Collected data:
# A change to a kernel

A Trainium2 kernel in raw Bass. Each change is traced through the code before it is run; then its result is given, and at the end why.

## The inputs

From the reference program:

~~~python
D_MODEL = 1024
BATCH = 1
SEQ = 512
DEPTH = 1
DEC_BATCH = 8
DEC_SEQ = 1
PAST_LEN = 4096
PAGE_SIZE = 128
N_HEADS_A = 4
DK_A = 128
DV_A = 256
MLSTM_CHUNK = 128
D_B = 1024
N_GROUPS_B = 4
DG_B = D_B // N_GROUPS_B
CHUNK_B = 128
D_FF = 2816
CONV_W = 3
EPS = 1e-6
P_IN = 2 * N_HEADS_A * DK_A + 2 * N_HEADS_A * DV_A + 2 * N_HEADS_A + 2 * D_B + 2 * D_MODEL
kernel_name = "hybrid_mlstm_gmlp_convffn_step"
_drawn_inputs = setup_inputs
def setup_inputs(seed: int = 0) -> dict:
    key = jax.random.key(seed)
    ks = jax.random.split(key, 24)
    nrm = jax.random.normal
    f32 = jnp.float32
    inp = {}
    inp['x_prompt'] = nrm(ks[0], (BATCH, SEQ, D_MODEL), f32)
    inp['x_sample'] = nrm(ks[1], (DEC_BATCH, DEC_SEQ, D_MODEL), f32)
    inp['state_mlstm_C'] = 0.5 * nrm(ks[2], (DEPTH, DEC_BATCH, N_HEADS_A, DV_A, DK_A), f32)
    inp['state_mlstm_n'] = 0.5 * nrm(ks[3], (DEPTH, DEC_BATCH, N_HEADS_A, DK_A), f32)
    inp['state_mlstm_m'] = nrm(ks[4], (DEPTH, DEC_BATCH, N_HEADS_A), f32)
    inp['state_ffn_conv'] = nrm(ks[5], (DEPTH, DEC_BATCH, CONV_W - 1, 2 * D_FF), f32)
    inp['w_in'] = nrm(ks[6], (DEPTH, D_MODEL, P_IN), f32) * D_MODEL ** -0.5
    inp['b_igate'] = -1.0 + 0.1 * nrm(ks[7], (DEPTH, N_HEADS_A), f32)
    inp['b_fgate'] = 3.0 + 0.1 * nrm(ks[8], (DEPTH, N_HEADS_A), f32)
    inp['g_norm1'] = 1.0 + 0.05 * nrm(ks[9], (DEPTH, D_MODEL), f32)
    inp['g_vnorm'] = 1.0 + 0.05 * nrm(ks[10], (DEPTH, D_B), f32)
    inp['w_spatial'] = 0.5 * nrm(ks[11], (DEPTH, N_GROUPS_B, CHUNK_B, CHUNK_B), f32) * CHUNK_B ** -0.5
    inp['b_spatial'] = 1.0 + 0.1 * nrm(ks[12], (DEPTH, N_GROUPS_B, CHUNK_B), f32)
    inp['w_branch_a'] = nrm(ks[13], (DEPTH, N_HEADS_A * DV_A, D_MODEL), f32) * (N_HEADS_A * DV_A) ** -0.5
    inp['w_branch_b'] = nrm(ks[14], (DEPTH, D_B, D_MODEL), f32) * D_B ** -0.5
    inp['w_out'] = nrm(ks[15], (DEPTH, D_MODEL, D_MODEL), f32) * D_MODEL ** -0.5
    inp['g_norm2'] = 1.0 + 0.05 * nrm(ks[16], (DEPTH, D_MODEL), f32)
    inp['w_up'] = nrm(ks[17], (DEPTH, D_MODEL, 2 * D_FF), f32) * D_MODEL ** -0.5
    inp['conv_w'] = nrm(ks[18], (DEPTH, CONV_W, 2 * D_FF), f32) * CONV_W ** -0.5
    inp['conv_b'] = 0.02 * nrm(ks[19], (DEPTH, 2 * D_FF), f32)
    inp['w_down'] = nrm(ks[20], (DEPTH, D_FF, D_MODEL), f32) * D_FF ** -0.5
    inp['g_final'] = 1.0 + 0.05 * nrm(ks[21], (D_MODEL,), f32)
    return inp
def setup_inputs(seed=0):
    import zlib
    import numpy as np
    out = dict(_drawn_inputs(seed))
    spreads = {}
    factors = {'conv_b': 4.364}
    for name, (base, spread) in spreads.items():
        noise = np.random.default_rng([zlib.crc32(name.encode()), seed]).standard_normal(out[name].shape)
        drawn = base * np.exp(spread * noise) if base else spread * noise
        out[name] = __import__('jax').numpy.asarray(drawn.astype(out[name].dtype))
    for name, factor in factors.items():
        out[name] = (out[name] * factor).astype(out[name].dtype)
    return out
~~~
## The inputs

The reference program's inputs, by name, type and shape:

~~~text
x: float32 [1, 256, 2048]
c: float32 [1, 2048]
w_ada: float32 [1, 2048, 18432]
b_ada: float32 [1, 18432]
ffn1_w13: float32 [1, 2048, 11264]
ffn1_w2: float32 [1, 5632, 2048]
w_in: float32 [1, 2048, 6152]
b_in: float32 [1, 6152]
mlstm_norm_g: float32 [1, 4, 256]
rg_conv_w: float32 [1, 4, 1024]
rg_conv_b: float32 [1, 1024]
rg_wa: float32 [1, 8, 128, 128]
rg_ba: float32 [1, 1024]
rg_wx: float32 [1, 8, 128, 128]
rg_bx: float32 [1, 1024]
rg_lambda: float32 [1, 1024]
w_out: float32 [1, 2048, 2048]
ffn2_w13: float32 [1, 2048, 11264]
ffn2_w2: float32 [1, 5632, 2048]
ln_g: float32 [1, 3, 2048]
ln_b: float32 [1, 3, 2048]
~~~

* * *

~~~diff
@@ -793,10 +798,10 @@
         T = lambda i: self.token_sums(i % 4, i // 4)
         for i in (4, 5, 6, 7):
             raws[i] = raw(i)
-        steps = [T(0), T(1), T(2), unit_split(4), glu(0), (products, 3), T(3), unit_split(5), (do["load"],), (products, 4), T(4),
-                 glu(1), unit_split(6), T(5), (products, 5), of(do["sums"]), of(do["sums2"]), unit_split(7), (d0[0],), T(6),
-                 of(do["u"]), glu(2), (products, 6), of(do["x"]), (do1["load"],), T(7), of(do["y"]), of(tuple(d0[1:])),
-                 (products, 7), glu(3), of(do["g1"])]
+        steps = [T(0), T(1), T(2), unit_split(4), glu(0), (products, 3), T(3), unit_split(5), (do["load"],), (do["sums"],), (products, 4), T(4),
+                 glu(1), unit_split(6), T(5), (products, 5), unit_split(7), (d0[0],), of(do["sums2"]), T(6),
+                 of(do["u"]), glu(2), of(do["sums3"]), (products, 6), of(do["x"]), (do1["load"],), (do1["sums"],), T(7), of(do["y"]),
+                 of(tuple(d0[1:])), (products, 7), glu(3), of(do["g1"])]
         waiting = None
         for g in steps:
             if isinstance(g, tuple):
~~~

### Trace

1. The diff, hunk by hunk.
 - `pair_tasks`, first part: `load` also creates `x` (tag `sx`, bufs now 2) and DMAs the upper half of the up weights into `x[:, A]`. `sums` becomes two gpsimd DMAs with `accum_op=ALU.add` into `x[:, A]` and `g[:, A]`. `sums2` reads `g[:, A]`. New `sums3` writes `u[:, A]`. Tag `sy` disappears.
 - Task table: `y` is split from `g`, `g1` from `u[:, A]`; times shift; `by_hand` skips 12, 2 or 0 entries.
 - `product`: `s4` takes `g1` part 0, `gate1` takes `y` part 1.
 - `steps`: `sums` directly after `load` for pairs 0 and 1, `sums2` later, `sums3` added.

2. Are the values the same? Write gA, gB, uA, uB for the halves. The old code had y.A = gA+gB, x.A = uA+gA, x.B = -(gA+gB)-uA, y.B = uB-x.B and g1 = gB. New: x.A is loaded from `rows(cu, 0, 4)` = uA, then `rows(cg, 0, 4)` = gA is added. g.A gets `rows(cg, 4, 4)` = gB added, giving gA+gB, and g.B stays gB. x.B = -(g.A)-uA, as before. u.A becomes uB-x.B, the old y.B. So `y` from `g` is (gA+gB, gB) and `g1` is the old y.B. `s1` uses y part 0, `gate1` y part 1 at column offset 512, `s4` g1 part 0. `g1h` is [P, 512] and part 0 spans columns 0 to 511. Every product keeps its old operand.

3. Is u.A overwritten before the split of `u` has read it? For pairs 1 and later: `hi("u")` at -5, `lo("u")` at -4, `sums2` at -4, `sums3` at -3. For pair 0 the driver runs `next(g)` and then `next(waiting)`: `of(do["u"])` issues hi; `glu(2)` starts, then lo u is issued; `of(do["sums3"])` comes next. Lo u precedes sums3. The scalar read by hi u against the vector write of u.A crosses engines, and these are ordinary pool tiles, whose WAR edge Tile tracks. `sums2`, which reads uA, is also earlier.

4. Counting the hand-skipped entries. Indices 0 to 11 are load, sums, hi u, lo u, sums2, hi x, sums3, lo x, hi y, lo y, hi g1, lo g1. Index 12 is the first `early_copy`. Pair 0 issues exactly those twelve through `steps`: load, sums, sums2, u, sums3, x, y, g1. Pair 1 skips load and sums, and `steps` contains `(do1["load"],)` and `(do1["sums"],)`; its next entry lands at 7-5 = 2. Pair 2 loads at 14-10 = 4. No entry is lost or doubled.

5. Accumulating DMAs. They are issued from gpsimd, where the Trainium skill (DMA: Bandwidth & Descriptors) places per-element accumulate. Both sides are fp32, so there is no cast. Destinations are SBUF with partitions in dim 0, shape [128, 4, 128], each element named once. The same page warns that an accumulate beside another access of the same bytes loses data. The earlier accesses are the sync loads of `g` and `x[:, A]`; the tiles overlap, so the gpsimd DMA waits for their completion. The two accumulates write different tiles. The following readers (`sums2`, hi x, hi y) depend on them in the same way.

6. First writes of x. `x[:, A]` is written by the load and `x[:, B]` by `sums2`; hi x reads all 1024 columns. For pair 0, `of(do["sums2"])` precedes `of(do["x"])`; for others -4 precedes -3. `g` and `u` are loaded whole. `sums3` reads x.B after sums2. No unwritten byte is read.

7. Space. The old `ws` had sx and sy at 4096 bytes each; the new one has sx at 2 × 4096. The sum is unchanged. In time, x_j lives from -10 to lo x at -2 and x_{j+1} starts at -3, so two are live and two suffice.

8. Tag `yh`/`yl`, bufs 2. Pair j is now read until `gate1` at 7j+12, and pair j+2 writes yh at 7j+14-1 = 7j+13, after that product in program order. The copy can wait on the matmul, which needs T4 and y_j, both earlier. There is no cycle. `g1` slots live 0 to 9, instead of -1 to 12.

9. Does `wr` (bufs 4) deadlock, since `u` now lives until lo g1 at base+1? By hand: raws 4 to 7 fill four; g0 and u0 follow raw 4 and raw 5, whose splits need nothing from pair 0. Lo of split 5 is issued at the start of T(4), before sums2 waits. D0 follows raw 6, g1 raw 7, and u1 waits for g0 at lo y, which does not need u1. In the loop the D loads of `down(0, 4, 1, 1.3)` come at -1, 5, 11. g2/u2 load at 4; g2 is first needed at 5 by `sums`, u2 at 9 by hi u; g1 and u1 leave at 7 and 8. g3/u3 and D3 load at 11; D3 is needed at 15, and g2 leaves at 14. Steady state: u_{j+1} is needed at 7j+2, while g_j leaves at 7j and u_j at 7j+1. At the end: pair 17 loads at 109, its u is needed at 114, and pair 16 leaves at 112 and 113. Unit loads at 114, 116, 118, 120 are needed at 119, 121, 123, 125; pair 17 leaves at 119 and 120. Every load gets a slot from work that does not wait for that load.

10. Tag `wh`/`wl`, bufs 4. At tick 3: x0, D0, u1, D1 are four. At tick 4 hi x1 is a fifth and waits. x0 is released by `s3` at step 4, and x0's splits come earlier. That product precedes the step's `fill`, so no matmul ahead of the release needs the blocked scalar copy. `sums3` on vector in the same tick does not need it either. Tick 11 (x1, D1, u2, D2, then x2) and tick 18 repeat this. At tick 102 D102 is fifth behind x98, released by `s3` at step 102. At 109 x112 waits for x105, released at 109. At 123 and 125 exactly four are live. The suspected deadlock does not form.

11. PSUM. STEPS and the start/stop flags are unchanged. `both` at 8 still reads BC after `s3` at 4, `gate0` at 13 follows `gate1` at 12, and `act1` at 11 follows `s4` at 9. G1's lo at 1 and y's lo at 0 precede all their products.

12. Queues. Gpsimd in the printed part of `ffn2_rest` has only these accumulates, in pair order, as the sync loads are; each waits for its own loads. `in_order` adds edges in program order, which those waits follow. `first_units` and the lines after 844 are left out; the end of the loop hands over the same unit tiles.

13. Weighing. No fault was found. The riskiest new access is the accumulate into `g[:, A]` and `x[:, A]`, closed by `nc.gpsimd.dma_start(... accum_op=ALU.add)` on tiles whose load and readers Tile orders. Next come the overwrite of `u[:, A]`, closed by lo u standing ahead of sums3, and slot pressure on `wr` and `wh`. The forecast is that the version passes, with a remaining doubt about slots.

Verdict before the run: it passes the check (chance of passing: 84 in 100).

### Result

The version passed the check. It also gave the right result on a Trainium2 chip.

---

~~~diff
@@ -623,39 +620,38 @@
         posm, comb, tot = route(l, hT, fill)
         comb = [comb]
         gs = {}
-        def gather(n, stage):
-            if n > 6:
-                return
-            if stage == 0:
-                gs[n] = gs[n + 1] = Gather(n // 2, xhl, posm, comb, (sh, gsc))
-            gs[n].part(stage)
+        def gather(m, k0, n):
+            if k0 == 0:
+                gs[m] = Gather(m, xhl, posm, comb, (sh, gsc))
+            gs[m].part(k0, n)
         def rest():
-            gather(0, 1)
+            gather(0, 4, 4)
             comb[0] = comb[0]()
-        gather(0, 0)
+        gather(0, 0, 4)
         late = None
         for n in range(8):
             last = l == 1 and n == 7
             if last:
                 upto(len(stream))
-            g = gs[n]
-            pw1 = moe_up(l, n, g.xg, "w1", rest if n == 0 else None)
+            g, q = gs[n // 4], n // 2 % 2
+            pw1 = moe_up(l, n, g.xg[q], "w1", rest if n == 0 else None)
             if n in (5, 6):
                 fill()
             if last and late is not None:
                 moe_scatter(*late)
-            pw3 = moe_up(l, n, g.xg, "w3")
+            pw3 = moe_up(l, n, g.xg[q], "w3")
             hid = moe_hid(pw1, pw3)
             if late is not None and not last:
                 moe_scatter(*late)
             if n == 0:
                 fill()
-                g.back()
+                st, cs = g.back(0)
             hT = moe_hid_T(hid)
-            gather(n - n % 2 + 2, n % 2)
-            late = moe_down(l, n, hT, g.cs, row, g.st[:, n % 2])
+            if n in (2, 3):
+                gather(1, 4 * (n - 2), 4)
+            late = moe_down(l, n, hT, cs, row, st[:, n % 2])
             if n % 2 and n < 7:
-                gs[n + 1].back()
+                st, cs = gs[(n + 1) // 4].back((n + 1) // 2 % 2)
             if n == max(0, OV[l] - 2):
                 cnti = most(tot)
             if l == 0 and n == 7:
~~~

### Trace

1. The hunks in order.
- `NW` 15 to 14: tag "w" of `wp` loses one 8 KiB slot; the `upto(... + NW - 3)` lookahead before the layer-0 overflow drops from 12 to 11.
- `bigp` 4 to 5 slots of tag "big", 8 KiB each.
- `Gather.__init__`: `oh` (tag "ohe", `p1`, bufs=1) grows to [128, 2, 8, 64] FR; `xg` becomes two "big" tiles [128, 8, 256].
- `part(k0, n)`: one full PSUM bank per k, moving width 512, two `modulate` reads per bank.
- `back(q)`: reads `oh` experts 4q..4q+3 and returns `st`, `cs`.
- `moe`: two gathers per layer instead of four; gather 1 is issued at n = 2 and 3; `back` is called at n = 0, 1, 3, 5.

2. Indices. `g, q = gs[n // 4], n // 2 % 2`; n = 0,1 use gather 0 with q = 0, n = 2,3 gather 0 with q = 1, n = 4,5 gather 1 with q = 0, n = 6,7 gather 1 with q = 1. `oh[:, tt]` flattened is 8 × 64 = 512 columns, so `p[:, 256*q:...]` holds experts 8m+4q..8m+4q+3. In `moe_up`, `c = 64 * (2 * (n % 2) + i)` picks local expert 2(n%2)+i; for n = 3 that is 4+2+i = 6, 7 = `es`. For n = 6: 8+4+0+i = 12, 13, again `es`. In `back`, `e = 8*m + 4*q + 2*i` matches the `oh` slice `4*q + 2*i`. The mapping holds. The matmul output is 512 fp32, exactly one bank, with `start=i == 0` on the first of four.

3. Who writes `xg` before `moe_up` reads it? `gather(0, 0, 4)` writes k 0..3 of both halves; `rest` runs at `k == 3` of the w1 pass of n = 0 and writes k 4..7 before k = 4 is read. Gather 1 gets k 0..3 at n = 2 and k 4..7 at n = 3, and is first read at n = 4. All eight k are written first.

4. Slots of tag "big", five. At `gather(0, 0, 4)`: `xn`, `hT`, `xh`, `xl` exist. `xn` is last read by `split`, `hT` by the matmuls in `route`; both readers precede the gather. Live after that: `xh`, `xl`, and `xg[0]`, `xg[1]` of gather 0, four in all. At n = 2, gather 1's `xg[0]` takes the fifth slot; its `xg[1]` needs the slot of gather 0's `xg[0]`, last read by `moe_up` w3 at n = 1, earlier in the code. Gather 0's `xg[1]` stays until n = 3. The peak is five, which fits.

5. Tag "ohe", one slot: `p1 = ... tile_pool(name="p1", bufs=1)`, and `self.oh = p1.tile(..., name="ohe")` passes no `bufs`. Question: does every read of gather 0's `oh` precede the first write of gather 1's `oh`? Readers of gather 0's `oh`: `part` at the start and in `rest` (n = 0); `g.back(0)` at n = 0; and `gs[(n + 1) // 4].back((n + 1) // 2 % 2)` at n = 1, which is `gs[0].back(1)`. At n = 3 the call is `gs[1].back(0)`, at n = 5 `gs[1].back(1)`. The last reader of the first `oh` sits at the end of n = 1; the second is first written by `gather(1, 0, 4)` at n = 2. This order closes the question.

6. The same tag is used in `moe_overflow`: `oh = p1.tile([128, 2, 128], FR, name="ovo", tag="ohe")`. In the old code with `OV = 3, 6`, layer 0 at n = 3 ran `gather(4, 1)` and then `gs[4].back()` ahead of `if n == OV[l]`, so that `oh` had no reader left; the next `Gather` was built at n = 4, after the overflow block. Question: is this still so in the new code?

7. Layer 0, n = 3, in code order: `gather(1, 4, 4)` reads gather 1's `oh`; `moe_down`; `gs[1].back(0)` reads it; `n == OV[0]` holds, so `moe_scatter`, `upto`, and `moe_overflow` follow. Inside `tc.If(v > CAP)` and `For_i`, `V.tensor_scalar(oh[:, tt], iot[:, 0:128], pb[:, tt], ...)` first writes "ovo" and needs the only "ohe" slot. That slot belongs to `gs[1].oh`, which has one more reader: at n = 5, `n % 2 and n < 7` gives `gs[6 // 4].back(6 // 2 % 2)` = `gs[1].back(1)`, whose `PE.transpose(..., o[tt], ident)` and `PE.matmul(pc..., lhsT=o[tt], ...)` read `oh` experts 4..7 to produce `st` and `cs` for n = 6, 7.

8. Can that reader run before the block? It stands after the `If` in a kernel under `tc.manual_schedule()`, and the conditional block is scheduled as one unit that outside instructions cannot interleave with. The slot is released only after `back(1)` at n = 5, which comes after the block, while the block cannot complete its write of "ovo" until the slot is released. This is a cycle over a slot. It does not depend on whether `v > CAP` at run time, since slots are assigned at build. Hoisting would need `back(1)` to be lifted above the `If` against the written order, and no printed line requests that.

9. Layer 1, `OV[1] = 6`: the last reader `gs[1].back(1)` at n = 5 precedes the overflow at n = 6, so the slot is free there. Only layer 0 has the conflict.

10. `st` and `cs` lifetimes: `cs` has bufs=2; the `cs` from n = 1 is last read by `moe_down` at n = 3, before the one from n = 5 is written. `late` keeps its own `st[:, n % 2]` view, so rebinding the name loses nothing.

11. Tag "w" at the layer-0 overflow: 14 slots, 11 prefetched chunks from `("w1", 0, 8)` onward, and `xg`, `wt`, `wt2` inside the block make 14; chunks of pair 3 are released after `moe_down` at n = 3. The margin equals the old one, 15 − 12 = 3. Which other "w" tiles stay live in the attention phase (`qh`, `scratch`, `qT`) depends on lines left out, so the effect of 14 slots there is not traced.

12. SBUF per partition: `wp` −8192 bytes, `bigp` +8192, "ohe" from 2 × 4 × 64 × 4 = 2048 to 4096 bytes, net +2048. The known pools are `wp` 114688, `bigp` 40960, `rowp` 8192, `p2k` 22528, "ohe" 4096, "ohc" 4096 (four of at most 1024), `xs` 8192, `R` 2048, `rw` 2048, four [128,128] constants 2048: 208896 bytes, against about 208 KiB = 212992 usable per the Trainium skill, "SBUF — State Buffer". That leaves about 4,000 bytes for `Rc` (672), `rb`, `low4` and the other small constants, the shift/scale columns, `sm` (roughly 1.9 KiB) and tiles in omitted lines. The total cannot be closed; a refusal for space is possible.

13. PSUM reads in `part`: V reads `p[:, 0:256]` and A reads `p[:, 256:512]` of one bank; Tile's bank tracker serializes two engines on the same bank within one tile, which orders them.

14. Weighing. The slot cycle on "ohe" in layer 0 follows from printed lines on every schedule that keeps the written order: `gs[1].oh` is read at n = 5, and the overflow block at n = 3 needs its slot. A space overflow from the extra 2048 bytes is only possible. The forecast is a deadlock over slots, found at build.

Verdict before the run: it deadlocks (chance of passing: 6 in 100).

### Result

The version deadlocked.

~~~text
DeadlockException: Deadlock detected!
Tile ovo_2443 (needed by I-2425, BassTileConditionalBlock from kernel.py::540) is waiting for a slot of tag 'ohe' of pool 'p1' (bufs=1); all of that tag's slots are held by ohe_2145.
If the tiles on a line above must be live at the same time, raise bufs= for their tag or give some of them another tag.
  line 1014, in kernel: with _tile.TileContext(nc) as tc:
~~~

WHAT NEEDS TO BE DONE: Where a line above contains the string "chance", copy that line.

TASK SOLUTION:
Verdict before the run: it passes the check (chance of passing: 84 in 100).
Verdict before the run: it deadlocks (chance of passing: 6 in 100).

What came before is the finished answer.